Prompt
Find the line with "### Why the prediction was wrong" in the entries below. Repeat it, every following line, and the line with "- **The start", exactly and with nothing added.

[Records from a collection]
/---

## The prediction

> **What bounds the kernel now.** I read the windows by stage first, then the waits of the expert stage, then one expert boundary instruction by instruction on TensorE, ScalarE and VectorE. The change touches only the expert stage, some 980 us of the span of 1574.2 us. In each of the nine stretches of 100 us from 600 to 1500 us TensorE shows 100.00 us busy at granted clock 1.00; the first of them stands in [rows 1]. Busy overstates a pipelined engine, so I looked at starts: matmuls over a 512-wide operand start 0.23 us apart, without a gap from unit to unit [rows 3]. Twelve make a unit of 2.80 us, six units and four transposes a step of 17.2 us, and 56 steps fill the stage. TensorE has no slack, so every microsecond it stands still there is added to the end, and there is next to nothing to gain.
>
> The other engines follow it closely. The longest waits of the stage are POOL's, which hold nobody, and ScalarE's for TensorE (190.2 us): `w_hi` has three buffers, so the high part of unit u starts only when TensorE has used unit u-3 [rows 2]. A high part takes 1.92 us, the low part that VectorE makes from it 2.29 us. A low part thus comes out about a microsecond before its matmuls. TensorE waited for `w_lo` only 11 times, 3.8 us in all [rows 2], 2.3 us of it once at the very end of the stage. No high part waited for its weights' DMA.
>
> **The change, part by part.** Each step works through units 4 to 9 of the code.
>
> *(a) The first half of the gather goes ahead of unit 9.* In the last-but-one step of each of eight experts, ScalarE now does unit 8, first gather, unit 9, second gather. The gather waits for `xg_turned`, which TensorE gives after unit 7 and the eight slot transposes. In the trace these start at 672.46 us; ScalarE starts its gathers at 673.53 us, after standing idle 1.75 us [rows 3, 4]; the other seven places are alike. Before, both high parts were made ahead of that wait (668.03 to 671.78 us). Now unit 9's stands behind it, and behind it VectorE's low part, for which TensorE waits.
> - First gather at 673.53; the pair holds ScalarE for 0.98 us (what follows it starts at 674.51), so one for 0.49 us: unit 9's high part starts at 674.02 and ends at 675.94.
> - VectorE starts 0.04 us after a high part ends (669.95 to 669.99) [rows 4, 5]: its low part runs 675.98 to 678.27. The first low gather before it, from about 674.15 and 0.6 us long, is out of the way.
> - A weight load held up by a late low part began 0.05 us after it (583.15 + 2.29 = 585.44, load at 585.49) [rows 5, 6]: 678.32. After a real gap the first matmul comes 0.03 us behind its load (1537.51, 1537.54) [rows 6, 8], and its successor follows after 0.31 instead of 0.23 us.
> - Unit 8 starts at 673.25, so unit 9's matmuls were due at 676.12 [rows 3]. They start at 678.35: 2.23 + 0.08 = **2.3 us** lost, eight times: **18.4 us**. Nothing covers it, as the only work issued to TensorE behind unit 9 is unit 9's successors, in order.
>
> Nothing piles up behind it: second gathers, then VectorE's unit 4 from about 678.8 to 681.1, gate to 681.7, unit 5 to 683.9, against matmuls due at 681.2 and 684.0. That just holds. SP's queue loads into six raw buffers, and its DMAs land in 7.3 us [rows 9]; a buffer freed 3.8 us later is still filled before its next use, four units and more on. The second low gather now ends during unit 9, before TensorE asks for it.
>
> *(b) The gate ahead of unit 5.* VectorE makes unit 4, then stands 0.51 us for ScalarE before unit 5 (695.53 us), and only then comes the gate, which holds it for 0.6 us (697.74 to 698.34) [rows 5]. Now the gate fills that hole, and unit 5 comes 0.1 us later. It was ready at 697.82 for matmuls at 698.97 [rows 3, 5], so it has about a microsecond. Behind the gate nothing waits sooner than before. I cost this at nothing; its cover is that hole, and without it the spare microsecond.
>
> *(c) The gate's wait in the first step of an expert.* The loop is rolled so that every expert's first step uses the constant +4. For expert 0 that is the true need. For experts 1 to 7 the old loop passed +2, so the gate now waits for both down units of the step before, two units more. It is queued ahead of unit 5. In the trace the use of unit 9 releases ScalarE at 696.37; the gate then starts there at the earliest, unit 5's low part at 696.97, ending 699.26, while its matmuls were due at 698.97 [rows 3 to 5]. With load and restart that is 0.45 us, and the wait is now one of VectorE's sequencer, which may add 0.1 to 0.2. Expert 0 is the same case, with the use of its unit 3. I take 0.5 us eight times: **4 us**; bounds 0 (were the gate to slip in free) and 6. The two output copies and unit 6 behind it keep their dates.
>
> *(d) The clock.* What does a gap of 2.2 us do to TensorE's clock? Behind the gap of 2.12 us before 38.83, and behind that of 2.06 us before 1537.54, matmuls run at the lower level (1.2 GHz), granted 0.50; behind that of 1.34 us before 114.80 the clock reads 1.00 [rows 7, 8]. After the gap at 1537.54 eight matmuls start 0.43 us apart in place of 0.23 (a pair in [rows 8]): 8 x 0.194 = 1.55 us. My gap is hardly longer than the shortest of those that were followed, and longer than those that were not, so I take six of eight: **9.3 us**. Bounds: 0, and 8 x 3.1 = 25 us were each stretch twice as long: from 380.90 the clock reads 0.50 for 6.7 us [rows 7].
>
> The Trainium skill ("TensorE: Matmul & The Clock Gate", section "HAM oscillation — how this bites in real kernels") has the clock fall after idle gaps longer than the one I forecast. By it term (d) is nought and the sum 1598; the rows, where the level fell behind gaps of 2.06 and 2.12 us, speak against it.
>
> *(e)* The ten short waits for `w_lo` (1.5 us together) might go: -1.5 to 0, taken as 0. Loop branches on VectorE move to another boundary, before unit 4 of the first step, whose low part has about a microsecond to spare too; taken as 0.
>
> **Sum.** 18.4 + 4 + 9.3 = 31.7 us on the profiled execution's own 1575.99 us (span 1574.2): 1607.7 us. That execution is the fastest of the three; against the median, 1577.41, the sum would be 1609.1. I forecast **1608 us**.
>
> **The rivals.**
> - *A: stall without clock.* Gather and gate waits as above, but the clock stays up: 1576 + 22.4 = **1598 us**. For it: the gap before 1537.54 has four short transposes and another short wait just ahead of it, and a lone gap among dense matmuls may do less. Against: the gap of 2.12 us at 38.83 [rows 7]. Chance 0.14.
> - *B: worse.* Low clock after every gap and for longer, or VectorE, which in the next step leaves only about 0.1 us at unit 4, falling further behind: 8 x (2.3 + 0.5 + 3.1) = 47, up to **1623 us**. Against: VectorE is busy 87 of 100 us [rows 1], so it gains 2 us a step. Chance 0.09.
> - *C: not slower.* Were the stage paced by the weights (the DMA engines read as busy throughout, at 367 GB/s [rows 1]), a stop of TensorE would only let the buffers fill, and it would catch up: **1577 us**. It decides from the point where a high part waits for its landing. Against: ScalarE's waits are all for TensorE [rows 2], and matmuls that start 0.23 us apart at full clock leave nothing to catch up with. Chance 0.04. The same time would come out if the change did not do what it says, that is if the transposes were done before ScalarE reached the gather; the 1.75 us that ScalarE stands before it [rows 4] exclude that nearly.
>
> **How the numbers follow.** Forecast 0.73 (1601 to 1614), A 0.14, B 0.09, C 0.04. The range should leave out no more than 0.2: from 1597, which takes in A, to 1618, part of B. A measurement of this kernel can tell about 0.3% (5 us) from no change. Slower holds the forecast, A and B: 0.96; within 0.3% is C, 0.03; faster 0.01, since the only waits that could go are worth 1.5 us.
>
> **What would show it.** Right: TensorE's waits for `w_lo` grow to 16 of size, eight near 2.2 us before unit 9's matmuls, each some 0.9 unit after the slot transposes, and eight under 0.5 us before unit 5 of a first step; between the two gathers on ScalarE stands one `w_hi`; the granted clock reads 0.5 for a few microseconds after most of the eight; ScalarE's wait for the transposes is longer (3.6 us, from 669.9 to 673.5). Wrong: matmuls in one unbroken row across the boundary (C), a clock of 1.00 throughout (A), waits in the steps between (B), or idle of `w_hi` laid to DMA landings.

\---
/---

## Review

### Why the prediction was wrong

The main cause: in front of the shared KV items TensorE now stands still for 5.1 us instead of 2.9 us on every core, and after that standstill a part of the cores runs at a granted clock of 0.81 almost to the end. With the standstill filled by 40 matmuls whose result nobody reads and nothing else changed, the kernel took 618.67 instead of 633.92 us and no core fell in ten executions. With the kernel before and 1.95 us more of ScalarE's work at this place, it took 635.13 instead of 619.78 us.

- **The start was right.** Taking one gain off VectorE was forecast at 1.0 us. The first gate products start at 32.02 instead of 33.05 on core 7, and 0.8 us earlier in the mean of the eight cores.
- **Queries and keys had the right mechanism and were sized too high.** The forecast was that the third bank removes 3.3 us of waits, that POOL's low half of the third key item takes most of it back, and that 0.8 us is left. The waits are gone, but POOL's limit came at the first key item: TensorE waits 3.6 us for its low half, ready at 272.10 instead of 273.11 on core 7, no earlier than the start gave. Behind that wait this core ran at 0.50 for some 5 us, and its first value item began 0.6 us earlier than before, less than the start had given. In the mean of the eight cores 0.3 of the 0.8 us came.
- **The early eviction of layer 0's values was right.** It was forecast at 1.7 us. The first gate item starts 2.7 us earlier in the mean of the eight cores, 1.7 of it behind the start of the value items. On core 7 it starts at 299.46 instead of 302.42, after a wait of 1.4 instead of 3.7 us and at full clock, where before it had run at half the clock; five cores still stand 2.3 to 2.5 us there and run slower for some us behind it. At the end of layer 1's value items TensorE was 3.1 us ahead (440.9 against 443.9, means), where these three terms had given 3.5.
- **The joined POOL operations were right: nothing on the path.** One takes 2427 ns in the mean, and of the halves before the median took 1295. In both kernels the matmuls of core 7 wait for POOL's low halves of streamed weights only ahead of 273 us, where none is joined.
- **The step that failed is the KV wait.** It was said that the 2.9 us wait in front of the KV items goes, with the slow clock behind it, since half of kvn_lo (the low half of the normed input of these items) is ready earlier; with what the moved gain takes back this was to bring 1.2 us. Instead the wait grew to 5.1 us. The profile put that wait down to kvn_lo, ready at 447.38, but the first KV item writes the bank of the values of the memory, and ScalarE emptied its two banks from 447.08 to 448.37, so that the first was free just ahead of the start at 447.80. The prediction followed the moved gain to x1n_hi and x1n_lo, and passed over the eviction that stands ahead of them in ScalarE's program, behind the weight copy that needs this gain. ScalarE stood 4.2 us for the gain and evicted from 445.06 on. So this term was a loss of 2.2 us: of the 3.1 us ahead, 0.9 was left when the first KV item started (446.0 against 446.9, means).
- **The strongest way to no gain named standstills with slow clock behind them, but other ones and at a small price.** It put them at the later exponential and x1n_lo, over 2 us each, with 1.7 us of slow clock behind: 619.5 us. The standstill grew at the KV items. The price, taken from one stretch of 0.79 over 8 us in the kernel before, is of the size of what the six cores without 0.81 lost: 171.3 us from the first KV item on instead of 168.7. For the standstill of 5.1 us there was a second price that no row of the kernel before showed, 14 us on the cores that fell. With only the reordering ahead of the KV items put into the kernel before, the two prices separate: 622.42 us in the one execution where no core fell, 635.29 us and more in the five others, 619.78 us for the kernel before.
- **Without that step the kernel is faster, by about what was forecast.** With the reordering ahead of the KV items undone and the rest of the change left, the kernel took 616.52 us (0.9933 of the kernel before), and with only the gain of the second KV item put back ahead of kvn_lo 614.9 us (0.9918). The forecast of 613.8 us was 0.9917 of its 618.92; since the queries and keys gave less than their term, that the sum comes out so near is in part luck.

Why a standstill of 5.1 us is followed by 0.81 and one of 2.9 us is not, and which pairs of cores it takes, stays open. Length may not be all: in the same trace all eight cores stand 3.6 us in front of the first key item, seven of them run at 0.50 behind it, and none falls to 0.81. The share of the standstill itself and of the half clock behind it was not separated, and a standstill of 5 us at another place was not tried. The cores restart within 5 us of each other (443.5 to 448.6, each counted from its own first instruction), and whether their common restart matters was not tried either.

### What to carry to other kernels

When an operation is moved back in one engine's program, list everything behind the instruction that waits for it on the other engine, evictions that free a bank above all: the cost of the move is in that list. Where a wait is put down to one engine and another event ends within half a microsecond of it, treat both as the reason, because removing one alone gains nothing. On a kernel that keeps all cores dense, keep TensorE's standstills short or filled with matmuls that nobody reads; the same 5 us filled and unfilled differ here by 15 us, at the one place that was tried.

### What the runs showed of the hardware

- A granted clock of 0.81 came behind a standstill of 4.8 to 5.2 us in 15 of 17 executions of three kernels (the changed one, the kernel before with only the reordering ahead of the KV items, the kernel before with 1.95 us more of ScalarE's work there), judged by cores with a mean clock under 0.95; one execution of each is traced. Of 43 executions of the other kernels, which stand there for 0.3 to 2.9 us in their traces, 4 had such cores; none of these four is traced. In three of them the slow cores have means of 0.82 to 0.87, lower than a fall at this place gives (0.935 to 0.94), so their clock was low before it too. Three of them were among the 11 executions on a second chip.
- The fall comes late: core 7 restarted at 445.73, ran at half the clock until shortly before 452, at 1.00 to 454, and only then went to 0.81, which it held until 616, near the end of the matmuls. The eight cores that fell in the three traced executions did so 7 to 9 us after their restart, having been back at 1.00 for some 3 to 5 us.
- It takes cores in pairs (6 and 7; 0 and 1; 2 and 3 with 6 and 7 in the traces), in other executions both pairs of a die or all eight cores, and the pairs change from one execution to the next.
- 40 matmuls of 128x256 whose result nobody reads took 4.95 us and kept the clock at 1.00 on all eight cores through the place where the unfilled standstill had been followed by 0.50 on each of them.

\---
/---

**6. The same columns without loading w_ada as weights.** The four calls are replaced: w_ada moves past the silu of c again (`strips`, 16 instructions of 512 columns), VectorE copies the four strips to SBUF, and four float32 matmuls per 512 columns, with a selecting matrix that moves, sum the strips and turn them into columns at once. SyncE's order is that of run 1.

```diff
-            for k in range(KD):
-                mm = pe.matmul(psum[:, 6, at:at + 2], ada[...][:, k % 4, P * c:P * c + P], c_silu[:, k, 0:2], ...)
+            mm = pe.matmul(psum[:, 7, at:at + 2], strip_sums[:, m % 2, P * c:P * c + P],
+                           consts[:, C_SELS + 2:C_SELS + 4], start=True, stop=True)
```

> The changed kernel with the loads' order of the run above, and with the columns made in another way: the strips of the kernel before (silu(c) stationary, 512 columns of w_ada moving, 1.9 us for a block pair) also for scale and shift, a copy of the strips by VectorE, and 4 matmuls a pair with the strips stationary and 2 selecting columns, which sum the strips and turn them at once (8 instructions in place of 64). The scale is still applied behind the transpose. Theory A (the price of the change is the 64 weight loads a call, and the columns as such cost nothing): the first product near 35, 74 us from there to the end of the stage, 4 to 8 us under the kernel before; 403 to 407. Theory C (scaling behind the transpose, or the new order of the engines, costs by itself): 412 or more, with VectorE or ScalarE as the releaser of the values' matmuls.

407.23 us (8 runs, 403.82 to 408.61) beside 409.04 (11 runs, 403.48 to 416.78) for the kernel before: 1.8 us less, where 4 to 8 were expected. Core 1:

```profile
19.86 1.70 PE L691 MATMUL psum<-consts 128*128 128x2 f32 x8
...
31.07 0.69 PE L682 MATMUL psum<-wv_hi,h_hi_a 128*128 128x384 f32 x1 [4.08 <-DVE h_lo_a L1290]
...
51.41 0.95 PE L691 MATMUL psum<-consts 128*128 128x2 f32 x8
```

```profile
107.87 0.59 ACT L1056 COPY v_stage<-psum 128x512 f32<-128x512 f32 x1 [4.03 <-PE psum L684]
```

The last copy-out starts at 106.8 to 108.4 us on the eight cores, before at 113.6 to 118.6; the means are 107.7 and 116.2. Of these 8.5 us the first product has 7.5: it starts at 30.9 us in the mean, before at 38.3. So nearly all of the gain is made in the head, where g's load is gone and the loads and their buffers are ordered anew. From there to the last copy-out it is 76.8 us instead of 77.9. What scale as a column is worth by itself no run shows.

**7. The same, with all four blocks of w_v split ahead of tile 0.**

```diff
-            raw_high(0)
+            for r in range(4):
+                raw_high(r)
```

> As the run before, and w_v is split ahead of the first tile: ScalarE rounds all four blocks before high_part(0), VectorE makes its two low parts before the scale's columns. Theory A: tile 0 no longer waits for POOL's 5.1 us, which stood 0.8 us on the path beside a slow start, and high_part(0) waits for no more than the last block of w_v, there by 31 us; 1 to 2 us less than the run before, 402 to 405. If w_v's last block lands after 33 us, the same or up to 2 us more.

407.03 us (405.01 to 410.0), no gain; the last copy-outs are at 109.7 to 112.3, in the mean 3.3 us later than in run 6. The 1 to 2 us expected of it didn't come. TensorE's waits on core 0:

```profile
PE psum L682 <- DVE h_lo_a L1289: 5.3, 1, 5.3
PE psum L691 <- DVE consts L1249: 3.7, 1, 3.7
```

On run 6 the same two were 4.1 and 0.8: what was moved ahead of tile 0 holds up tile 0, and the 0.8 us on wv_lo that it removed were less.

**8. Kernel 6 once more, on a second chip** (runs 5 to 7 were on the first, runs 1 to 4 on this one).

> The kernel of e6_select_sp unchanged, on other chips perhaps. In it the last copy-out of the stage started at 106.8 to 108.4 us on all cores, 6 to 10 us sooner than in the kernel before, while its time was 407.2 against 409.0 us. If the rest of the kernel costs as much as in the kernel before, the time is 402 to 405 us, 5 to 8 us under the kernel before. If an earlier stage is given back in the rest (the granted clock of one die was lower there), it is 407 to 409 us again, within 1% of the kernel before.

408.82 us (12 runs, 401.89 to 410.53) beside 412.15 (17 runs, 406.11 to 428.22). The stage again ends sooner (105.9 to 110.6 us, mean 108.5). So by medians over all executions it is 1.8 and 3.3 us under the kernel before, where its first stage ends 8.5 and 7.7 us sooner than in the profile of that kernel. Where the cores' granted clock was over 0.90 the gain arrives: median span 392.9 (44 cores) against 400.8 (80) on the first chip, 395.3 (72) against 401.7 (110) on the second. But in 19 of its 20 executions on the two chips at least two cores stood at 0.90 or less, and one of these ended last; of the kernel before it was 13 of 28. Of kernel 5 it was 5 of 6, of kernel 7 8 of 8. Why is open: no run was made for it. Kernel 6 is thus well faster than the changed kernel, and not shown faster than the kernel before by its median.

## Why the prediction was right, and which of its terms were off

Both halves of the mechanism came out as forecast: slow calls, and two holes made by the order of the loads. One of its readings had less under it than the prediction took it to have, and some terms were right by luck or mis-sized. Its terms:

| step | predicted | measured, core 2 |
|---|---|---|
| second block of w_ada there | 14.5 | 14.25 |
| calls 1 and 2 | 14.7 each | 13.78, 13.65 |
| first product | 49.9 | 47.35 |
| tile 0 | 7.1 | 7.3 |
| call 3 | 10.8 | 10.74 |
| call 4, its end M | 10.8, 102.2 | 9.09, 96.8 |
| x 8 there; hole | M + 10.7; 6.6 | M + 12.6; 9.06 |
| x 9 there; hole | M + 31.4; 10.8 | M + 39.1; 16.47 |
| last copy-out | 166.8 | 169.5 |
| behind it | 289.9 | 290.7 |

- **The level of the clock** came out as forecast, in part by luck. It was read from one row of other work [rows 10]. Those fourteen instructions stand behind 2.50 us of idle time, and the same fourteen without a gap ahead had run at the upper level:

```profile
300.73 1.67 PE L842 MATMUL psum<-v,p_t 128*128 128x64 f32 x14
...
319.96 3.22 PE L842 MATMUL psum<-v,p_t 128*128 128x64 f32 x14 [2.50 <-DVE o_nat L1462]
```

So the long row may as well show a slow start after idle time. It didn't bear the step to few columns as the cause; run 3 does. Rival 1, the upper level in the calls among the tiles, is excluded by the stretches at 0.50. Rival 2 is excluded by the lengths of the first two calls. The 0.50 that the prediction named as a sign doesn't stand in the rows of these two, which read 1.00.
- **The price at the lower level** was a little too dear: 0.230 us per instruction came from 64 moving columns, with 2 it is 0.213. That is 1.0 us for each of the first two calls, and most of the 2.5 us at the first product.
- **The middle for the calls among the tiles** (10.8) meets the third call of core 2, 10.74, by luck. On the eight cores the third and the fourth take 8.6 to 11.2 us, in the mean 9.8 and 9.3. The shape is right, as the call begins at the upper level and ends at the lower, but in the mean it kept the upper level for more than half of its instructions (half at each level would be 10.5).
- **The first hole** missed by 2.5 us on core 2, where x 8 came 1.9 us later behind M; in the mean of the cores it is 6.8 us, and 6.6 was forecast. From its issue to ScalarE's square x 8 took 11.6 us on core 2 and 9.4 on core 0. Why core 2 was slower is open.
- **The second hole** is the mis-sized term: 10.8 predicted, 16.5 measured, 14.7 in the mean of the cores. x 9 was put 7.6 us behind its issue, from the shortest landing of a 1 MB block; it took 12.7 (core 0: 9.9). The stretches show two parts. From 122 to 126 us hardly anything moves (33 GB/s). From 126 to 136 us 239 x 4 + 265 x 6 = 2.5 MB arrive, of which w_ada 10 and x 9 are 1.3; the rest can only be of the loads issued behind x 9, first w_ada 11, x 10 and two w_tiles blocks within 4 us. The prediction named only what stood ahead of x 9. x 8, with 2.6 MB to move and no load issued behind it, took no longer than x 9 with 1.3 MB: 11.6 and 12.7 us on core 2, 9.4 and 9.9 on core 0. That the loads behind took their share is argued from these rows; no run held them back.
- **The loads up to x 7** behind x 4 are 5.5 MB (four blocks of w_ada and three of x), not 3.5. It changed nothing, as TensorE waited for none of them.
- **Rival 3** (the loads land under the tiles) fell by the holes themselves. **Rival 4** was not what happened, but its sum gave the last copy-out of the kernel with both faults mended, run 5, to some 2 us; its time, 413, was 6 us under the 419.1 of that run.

\---

Answer space
### Why the prediction was wrong

The main cause: in front of the shared KV items TensorE now stands still for 5.1 us instead of 2.9 us on every core, and after that standstill a part of the cores runs at a granted clock of 0.81 almost to the end. With the standstill filled by 40 matmuls whose result nobody reads and nothing else changed, the kernel took 618.67 instead of 633.92 us and no core fell in ten executions. With the kernel before and 1.95 us more of ScalarE's work at this place, it took 635.13 instead of 619.78 us.

- **The start was right.** Taking one gain off VectorE was forecast at 1.0 us. The first gate products start at 32.02 instead of 33.05 on core 7, and 0.8 us earlier in the mean of the eight cores.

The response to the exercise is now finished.